Your objective: Tell me how many lines in the data include "hgrn", and keep the reply to that number.

Stored data entries:
──────────────────────────────
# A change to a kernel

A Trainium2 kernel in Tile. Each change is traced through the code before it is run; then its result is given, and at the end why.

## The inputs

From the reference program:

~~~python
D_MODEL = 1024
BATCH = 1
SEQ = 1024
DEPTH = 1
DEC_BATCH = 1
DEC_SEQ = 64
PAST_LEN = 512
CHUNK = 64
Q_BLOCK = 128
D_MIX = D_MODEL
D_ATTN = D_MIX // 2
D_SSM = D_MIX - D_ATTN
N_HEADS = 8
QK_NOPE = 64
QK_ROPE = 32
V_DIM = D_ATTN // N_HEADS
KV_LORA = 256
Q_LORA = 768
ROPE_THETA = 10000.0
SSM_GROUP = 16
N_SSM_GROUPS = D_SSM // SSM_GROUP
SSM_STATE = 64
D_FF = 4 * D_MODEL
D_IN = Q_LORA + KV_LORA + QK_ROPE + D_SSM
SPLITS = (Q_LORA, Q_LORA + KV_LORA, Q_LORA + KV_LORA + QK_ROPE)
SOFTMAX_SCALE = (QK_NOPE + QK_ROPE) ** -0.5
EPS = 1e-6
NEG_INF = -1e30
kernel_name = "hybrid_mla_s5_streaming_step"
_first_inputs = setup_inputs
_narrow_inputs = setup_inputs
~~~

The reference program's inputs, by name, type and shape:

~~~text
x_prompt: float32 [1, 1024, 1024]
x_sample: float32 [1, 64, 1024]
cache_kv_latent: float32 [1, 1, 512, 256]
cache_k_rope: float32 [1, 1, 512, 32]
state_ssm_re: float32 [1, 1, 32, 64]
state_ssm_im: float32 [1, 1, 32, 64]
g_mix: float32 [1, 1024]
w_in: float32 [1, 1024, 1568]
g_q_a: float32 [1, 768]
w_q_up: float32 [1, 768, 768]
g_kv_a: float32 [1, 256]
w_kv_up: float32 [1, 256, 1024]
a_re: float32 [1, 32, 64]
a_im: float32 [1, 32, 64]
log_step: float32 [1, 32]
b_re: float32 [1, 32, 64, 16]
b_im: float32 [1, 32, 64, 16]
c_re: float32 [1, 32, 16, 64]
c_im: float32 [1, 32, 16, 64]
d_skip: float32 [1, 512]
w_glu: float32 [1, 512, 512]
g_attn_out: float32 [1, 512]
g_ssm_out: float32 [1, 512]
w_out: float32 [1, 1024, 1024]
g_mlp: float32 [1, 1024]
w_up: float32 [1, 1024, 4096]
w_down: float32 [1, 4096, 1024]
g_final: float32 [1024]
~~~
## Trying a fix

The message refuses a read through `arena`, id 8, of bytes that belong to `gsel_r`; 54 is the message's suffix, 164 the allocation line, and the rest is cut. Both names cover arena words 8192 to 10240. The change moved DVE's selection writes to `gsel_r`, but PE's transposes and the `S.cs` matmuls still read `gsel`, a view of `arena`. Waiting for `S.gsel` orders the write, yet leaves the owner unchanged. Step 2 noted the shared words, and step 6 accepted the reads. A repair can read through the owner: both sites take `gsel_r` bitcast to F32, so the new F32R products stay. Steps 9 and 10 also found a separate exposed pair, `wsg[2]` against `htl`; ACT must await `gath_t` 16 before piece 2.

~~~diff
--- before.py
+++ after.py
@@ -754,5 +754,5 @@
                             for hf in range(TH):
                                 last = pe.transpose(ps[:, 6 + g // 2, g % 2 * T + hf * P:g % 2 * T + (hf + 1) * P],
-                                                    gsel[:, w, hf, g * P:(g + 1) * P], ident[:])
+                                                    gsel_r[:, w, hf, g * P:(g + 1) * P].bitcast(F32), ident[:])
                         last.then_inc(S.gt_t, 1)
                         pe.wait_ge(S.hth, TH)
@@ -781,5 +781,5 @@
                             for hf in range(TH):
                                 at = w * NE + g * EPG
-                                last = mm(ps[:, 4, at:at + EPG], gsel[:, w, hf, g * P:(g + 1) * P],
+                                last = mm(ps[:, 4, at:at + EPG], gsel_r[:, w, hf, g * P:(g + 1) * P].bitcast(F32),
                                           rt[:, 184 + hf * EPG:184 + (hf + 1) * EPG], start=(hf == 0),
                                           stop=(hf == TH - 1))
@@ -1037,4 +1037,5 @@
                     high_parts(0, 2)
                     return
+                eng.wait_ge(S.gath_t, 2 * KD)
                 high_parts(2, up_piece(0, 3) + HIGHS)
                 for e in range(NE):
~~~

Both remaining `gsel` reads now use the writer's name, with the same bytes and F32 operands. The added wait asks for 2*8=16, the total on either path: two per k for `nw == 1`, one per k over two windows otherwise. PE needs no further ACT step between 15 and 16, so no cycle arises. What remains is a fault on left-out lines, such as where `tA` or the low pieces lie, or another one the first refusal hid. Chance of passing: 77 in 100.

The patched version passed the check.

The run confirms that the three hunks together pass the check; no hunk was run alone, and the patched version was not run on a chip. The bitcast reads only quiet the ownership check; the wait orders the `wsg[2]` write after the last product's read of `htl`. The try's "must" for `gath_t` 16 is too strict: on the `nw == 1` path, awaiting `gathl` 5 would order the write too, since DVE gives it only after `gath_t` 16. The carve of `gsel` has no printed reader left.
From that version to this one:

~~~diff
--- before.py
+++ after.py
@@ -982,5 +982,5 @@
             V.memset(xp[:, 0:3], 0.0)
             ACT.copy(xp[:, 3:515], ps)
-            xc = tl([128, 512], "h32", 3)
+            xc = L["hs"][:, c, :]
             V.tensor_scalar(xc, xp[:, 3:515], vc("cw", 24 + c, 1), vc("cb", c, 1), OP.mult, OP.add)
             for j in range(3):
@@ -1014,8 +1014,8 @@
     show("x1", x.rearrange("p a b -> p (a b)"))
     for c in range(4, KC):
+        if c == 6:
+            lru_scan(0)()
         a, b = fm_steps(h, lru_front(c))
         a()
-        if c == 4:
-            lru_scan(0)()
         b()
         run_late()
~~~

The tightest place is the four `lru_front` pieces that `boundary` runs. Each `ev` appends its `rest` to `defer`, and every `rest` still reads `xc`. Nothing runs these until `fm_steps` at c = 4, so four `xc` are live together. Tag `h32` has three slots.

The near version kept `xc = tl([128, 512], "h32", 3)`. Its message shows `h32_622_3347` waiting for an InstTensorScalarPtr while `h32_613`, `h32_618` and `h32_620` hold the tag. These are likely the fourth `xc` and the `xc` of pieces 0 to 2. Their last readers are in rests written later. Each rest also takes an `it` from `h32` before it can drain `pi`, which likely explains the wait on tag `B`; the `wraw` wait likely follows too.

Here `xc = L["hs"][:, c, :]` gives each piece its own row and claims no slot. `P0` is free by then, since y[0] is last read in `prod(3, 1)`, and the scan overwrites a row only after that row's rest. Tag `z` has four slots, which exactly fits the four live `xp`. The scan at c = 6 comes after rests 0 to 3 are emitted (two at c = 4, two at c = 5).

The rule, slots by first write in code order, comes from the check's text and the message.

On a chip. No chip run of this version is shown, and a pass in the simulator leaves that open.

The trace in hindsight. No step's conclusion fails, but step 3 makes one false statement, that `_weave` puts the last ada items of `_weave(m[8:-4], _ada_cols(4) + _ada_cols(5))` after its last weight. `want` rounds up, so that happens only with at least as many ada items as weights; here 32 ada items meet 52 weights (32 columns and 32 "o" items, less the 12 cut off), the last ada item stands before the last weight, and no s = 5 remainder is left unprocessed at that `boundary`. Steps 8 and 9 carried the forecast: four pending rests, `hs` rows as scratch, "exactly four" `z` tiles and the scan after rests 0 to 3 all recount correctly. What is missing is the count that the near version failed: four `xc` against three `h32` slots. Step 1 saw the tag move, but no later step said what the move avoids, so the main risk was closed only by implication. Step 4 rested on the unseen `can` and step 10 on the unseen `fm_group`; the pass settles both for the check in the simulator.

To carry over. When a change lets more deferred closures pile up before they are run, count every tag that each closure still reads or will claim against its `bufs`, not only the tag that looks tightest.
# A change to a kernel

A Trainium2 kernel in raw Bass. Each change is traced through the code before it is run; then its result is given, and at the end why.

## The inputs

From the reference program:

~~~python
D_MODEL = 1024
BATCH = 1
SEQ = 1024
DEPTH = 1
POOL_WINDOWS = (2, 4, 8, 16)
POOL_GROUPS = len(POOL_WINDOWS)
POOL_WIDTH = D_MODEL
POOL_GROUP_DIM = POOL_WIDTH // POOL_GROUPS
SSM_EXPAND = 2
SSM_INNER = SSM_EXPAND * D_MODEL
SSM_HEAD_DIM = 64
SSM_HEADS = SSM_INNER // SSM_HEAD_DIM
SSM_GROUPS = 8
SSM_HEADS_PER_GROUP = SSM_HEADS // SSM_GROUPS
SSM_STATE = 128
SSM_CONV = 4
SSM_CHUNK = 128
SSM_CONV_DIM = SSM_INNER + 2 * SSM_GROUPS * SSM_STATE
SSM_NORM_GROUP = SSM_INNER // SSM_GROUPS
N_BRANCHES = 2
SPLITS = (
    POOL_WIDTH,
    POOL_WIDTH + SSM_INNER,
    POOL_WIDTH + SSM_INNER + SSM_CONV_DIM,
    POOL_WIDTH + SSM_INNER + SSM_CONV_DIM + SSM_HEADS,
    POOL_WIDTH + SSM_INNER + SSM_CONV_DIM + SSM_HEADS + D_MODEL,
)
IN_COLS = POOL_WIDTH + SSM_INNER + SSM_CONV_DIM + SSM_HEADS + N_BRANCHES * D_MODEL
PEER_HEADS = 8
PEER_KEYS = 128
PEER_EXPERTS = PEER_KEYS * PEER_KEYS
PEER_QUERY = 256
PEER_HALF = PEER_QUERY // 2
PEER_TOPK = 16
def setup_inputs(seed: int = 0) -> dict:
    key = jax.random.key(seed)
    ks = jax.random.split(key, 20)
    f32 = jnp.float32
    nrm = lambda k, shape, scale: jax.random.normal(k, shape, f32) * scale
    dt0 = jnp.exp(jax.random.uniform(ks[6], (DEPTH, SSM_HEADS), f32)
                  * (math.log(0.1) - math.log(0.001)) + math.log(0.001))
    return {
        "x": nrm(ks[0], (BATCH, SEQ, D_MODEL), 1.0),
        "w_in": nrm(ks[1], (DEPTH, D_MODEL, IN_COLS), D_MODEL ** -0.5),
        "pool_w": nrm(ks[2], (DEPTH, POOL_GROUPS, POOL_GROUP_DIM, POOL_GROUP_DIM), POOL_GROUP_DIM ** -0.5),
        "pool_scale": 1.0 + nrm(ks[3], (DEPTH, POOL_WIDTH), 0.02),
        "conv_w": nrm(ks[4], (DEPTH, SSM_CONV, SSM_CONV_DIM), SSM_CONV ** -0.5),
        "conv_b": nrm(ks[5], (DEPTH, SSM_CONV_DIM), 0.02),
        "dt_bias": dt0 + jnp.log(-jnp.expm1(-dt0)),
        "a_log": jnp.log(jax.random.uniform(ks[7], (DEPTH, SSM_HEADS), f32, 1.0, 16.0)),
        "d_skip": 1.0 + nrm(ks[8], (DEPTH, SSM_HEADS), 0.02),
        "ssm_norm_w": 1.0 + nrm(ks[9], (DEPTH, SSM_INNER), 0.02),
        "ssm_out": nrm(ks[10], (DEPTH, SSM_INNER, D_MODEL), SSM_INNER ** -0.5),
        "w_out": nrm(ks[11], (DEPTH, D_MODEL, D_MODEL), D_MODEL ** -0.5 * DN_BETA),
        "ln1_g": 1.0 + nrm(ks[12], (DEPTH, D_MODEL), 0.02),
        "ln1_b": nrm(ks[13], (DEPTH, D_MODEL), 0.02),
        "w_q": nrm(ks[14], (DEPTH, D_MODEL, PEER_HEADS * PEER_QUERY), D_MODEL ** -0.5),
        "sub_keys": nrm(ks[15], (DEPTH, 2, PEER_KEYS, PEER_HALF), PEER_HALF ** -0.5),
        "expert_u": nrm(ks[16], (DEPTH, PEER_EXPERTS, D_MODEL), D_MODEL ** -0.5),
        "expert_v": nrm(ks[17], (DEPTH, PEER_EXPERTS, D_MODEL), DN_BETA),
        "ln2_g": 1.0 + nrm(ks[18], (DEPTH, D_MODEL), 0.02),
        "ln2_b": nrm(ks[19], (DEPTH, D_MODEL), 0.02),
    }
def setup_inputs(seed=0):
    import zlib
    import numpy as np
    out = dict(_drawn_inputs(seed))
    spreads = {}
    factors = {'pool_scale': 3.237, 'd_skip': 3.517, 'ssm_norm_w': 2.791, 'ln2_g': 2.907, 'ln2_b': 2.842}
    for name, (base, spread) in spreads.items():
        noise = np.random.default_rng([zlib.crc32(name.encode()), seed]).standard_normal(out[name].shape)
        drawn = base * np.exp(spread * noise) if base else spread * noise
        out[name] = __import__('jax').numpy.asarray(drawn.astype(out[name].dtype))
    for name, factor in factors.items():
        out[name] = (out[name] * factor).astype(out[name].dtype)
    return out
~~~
──────────────────────────────
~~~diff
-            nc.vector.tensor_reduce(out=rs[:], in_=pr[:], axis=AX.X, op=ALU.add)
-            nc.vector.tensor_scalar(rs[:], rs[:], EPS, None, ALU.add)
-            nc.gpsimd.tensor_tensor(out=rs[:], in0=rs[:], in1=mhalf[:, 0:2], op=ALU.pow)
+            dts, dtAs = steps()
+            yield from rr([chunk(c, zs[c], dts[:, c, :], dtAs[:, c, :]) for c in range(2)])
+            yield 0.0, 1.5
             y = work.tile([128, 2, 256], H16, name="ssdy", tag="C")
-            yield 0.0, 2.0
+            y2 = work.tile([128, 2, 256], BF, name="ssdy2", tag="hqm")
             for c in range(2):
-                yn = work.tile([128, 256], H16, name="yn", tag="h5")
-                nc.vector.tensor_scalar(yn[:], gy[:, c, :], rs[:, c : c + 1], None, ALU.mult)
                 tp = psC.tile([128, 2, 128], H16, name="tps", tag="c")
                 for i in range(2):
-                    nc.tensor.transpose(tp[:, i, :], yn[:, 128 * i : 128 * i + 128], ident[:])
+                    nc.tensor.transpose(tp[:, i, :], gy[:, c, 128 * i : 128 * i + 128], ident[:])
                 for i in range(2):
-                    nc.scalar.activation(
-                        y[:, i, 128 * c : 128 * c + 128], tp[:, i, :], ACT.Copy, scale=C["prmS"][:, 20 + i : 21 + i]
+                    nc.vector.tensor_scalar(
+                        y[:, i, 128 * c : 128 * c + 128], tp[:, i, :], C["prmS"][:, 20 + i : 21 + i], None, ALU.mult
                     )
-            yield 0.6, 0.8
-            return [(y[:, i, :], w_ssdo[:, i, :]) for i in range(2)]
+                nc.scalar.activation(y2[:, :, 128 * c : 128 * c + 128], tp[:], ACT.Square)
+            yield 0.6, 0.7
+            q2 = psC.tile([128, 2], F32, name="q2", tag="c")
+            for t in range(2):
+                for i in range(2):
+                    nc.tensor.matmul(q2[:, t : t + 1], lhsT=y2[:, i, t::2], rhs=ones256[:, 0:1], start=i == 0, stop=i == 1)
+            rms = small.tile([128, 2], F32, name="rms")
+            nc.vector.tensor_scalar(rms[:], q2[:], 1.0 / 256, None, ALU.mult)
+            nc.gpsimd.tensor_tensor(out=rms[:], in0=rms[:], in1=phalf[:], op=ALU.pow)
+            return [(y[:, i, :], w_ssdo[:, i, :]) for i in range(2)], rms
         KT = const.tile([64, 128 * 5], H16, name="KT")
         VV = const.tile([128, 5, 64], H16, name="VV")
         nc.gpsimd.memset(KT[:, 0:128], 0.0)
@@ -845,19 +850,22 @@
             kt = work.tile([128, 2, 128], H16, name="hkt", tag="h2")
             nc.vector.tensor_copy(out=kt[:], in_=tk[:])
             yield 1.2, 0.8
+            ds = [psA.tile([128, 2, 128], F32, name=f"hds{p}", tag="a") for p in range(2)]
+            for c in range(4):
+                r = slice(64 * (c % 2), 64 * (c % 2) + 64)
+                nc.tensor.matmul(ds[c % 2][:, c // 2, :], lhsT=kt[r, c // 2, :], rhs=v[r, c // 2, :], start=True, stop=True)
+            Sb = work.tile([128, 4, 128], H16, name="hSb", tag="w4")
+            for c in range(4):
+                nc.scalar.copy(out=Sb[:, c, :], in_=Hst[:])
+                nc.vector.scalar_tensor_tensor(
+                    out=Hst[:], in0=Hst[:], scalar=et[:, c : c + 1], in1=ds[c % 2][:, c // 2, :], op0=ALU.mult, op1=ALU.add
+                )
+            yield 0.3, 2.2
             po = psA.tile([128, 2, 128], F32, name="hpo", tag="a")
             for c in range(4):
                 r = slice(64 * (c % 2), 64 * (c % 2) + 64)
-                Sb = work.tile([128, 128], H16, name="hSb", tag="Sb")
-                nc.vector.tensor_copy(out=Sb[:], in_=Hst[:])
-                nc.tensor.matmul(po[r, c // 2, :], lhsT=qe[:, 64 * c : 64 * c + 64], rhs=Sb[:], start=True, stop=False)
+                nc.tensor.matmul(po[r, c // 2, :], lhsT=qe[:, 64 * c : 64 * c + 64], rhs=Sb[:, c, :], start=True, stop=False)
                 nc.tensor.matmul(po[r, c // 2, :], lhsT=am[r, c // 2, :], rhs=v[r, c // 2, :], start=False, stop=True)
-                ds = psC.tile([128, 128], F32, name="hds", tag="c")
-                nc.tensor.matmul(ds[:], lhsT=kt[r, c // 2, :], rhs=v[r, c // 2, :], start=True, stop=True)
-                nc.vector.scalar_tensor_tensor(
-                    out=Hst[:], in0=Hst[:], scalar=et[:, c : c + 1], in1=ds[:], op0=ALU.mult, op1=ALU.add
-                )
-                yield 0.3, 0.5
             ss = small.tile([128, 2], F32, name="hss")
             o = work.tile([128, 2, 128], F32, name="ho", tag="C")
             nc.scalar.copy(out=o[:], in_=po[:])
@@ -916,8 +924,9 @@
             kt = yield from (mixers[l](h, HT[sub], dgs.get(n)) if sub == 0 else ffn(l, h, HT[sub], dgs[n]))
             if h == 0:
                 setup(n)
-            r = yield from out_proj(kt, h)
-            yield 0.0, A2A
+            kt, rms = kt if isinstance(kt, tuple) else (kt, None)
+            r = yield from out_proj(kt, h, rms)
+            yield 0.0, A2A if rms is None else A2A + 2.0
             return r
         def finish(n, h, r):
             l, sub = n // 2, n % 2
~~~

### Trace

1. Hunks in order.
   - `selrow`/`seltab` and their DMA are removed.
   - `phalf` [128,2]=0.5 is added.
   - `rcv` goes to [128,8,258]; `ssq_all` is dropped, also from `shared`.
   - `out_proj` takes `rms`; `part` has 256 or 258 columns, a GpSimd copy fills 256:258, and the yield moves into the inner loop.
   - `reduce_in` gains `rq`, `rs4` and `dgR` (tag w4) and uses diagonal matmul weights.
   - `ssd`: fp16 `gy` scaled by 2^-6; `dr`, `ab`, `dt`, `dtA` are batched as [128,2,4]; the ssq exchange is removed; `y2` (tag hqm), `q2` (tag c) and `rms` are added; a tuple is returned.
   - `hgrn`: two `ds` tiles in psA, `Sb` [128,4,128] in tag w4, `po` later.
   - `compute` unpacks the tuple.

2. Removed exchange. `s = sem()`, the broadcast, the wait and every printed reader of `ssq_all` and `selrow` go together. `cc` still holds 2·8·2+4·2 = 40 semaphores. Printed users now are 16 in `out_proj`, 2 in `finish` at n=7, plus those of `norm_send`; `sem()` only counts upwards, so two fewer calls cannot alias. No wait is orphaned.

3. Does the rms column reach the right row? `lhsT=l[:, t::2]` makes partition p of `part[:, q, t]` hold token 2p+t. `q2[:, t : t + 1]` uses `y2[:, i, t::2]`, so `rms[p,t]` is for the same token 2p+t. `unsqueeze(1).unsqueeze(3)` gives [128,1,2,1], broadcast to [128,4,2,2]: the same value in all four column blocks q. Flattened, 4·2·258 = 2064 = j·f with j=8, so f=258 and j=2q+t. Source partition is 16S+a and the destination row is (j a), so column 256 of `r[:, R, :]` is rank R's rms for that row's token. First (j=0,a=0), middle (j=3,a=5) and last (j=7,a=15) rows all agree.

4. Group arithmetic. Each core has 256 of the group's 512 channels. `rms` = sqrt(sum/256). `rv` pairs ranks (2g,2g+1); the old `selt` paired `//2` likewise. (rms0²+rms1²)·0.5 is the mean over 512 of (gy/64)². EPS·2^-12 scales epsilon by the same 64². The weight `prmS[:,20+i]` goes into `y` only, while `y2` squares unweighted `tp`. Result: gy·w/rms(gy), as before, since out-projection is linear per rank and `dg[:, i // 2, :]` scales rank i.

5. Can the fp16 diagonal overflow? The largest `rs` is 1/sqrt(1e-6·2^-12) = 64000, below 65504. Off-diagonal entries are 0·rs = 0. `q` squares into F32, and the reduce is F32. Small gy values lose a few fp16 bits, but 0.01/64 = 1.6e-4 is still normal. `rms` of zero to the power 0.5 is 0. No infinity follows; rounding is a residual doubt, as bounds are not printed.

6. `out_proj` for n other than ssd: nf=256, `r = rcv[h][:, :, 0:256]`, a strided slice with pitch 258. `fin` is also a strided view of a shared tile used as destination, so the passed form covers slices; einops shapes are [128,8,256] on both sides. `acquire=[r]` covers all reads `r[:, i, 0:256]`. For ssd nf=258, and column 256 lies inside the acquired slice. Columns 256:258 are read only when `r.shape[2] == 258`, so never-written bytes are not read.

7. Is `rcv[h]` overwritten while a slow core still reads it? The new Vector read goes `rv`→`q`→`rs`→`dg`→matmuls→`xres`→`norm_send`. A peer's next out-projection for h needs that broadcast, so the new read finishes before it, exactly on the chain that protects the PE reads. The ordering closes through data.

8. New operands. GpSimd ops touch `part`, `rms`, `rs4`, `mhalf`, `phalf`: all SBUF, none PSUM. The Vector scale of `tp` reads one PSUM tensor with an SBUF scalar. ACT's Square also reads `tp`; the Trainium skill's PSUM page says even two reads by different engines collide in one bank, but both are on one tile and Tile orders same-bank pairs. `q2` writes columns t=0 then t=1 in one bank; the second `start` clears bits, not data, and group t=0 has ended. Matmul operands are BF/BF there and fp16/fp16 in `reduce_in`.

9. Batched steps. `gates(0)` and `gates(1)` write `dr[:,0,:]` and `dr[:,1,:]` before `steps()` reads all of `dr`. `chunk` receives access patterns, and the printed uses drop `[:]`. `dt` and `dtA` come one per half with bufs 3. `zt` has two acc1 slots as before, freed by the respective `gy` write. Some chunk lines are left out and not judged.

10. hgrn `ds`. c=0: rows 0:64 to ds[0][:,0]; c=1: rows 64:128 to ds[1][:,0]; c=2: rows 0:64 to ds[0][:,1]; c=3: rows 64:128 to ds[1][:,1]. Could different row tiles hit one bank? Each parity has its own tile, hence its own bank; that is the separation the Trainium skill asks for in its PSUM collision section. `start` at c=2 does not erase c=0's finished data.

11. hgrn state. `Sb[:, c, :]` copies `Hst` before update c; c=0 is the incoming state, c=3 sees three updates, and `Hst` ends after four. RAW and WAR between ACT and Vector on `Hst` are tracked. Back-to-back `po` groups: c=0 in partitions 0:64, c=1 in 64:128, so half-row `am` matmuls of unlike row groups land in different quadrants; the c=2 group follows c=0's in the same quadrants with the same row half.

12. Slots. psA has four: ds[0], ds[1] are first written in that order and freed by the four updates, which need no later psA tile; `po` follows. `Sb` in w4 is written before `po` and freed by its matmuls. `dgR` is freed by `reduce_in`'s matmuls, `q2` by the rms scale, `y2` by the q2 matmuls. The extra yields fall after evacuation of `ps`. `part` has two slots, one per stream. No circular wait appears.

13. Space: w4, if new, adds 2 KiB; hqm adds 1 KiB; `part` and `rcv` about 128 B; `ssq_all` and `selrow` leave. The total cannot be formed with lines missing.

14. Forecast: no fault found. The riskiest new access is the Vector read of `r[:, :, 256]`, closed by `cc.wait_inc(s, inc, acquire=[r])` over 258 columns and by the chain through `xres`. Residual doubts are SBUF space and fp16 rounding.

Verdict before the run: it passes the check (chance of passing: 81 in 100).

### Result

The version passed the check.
──────────────────────────────
Exercise answer: 3